Collect all lines from the records below that include the word "dtype".

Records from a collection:
○ ○ ○ ○ ○ ○ ○

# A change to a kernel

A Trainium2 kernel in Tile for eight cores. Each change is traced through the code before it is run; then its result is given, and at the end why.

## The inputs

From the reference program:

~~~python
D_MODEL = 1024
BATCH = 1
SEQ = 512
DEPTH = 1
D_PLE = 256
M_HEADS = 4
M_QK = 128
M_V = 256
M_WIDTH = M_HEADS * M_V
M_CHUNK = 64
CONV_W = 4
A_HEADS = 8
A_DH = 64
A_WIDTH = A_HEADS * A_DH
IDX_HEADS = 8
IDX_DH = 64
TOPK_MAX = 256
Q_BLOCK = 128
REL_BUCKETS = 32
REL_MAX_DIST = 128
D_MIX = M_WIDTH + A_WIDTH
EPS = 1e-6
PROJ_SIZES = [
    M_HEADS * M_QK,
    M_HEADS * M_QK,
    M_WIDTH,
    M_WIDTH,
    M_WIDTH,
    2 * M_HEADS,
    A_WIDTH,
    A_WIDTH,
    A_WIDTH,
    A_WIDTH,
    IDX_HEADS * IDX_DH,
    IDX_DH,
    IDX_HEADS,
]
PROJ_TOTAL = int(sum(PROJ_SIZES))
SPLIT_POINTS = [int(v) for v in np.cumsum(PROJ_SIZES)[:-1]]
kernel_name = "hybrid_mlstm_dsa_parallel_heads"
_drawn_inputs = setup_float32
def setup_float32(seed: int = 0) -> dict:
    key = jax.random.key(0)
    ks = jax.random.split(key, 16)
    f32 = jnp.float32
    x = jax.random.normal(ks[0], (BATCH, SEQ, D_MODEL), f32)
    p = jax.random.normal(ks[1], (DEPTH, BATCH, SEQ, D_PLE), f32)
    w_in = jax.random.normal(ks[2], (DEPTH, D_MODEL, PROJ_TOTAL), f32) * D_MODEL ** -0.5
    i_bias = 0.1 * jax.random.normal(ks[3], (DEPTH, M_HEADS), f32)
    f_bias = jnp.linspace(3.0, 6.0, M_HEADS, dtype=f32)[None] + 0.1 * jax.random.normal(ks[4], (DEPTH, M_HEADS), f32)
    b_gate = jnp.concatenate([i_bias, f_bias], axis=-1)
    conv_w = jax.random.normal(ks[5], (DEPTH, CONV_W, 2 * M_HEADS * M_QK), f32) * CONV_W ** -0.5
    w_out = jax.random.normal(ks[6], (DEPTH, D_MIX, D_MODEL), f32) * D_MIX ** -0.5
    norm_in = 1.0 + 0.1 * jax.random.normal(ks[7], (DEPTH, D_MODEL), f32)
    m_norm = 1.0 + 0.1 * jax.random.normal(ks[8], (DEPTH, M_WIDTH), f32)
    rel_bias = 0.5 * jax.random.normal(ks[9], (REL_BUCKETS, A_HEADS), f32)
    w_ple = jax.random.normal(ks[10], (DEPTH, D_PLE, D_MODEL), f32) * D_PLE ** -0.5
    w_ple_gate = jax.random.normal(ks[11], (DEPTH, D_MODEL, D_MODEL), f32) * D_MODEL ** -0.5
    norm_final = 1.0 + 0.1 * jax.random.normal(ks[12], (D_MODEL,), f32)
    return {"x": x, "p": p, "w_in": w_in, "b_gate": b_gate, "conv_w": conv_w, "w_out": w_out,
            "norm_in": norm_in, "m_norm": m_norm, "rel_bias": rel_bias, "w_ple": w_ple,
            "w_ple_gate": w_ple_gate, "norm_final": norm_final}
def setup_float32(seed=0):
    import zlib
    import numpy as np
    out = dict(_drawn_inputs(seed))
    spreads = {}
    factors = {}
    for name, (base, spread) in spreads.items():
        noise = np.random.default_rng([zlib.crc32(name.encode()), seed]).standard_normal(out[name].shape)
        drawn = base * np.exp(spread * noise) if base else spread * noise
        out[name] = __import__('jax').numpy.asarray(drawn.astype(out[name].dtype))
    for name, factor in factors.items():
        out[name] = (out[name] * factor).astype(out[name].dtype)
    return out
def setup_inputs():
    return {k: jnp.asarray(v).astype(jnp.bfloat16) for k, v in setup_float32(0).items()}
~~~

○ ○ ○ ○ ○ ○ ○

→ Solution:
    f_bias = jnp.linspace(3.0, 6.0, M_HEADS, dtype=f32)[None] + 0.1 * jax.random.normal(ks[4], (DEPTH, M_HEADS), f32)
        out[name] = __import__('jax').numpy.asarray(drawn.astype(out[name].dtype))
        out[name] = (out[name] * factor).astype(out[name].dtype)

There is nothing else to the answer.